◆ **To do**: If a line in the data below holds the word "passed", include it in the count. Give only the final number.

Recorded data
------------------------------
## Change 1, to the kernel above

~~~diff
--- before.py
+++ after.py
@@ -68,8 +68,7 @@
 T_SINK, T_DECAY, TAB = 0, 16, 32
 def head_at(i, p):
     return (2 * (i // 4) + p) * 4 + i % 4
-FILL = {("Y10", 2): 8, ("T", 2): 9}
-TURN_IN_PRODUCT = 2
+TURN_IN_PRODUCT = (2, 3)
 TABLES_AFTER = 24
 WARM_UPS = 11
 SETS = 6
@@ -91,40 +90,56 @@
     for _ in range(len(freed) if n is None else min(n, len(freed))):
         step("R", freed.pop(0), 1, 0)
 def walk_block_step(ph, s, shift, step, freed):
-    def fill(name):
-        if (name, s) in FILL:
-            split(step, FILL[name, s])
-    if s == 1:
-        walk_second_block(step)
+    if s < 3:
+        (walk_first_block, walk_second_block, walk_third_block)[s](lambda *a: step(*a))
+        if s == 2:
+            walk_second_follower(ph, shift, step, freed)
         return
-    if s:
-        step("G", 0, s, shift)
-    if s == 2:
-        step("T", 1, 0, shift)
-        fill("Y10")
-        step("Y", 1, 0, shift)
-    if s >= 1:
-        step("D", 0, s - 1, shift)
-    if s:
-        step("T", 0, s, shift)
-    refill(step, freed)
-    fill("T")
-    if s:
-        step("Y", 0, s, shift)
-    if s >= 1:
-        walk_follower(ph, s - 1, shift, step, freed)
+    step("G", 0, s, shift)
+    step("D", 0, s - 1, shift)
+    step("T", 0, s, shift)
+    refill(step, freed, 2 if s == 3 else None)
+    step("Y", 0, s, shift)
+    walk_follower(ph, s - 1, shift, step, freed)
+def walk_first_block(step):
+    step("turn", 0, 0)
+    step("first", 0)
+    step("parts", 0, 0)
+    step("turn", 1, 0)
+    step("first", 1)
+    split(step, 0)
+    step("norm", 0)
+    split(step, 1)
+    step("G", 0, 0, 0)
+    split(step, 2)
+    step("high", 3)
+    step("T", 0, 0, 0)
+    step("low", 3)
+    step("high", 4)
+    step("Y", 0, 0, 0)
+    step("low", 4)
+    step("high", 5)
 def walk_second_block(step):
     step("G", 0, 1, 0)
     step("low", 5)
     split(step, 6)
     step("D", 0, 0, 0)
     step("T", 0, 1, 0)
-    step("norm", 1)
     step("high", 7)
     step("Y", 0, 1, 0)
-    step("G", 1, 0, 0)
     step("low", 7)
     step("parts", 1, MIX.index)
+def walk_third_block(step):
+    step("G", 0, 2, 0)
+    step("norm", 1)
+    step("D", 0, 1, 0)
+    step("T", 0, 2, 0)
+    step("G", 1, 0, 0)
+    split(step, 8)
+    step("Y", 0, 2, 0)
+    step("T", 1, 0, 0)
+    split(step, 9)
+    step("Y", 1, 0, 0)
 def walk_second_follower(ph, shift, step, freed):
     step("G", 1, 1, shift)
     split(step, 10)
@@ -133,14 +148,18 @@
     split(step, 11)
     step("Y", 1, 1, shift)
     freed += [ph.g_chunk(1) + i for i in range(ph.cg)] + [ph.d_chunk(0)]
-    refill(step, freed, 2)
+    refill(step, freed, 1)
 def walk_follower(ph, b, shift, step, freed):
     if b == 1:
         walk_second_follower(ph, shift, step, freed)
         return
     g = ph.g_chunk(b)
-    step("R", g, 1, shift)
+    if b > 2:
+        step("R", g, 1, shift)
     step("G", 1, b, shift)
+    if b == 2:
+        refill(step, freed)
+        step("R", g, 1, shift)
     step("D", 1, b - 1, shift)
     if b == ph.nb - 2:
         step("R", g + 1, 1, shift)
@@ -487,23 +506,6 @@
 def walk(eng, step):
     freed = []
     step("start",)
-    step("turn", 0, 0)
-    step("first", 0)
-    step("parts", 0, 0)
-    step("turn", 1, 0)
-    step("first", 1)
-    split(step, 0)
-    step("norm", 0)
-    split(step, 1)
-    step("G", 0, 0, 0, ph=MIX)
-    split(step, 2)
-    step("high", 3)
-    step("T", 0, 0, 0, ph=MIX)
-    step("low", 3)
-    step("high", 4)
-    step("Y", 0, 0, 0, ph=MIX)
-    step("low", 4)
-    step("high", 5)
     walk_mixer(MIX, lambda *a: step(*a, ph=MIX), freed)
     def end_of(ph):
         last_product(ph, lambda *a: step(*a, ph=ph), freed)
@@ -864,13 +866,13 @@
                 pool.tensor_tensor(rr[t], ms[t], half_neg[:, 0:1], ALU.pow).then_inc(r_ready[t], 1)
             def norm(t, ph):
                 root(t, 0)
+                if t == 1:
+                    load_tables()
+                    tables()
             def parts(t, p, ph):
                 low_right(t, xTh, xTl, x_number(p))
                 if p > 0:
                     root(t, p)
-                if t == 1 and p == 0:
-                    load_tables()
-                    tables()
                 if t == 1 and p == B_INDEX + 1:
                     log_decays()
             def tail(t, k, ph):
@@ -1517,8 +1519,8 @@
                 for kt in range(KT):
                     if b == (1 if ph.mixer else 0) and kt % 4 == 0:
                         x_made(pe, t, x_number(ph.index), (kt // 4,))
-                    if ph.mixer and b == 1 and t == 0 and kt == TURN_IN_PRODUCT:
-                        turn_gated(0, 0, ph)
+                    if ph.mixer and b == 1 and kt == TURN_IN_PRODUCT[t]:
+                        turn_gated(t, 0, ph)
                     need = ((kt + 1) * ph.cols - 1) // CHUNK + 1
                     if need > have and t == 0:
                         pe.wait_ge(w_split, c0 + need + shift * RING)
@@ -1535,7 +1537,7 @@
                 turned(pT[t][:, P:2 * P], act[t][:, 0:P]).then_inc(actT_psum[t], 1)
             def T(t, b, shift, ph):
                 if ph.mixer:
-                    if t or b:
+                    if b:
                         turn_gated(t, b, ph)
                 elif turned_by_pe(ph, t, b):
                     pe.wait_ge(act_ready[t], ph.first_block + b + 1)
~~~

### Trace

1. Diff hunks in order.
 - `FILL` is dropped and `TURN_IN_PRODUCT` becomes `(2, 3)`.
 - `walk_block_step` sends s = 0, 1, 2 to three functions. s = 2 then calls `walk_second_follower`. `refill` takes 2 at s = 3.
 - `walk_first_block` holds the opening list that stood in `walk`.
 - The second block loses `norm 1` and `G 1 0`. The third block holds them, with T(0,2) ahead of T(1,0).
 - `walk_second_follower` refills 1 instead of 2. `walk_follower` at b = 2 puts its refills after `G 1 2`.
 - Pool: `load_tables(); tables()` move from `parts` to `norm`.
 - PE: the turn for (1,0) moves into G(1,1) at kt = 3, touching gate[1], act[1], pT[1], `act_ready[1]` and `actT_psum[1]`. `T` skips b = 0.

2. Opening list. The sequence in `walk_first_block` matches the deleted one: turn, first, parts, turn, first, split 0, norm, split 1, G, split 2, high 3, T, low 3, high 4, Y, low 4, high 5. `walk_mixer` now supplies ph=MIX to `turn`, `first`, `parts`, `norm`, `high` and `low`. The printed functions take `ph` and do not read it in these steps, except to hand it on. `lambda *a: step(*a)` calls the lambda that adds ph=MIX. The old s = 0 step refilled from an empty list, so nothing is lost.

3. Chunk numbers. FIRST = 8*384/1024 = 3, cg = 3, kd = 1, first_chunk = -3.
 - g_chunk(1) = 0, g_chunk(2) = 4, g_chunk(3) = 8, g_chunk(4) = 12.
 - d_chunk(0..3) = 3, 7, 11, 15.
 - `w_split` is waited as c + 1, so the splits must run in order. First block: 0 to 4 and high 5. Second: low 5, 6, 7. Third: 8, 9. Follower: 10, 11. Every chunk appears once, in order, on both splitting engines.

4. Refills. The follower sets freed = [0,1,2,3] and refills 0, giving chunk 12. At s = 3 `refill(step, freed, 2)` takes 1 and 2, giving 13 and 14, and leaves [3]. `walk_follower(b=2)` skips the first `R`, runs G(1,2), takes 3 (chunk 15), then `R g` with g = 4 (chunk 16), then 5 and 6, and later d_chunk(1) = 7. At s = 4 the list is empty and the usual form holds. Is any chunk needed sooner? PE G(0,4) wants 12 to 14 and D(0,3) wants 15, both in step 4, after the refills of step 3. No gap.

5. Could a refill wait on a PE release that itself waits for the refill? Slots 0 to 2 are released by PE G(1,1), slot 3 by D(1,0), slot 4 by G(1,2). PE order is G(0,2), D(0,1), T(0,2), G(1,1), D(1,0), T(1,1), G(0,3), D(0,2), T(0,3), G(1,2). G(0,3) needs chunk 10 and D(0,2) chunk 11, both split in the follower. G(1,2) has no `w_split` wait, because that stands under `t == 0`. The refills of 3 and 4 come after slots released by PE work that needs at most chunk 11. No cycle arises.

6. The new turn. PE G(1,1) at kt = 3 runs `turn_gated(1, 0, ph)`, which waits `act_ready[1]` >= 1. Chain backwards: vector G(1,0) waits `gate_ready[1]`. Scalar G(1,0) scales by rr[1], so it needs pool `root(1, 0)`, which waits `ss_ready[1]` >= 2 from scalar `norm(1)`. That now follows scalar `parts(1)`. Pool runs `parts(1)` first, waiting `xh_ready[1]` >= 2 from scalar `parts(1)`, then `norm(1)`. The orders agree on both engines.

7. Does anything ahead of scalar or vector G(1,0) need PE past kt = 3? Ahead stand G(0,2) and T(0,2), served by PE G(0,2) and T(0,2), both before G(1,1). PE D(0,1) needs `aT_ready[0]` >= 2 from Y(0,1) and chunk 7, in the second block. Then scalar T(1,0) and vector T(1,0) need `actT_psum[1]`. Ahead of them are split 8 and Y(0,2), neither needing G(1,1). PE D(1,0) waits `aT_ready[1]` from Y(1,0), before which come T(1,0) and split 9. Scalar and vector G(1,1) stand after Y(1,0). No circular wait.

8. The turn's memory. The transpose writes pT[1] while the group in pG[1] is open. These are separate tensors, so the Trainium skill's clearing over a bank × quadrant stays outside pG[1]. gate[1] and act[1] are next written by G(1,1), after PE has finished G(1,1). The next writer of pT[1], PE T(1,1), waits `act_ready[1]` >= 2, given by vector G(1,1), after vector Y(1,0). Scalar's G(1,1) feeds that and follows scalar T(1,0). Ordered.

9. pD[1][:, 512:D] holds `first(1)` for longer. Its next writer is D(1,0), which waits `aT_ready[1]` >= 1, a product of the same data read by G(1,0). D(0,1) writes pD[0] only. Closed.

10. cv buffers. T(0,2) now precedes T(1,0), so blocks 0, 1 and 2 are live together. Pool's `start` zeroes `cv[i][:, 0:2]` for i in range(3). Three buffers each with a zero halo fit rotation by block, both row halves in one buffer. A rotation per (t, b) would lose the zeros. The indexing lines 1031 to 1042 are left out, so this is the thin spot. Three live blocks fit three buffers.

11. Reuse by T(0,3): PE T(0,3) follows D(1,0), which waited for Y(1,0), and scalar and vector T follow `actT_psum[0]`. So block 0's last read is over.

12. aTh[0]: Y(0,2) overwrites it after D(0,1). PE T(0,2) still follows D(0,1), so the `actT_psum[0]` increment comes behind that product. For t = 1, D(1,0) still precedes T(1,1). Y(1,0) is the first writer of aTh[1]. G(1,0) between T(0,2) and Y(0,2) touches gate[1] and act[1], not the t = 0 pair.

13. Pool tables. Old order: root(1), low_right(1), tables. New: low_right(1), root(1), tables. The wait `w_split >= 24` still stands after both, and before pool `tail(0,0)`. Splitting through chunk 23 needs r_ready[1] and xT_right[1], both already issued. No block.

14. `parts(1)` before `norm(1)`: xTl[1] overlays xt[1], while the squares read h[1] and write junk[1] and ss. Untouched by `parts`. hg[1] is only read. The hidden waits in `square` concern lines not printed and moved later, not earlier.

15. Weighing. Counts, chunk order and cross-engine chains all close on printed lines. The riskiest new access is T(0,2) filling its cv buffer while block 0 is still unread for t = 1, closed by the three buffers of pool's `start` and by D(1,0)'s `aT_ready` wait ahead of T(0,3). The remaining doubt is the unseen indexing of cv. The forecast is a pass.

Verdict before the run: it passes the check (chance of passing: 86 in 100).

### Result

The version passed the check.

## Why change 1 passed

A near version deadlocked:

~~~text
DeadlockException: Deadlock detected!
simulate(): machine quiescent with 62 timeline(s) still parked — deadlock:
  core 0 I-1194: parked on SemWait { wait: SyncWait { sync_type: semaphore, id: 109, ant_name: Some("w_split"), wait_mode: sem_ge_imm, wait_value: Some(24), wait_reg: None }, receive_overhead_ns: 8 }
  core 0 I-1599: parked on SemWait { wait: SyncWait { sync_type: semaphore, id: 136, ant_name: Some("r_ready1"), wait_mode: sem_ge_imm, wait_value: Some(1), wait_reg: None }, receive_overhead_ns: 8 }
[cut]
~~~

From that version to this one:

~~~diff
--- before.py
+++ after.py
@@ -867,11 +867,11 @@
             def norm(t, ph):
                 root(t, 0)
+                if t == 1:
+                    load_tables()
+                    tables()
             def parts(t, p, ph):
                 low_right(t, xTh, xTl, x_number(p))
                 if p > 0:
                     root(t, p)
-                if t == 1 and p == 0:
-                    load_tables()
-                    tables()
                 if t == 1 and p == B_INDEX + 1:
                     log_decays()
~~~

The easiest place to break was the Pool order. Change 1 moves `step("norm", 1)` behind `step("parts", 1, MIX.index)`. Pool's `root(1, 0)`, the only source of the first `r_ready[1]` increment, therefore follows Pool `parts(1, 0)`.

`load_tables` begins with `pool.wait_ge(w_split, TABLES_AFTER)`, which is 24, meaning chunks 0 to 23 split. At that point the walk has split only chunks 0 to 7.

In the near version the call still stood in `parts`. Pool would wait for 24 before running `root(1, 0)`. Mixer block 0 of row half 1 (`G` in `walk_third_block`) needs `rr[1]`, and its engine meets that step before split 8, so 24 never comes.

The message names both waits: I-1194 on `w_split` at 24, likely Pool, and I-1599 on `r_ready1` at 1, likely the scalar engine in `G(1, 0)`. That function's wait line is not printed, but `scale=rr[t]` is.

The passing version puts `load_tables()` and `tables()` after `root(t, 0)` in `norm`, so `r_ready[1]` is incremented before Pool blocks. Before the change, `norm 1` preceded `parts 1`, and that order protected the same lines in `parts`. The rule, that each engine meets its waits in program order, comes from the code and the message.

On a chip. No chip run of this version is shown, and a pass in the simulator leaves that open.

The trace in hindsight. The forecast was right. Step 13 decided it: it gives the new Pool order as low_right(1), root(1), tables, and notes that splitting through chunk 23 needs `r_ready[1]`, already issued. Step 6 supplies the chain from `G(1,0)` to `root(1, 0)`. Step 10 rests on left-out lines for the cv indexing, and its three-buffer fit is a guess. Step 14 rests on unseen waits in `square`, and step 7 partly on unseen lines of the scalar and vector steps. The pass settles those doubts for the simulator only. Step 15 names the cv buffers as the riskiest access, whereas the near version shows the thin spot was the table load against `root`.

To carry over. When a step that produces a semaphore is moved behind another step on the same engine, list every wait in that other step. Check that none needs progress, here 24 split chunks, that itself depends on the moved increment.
------------------------------
◆ **Response area**: 2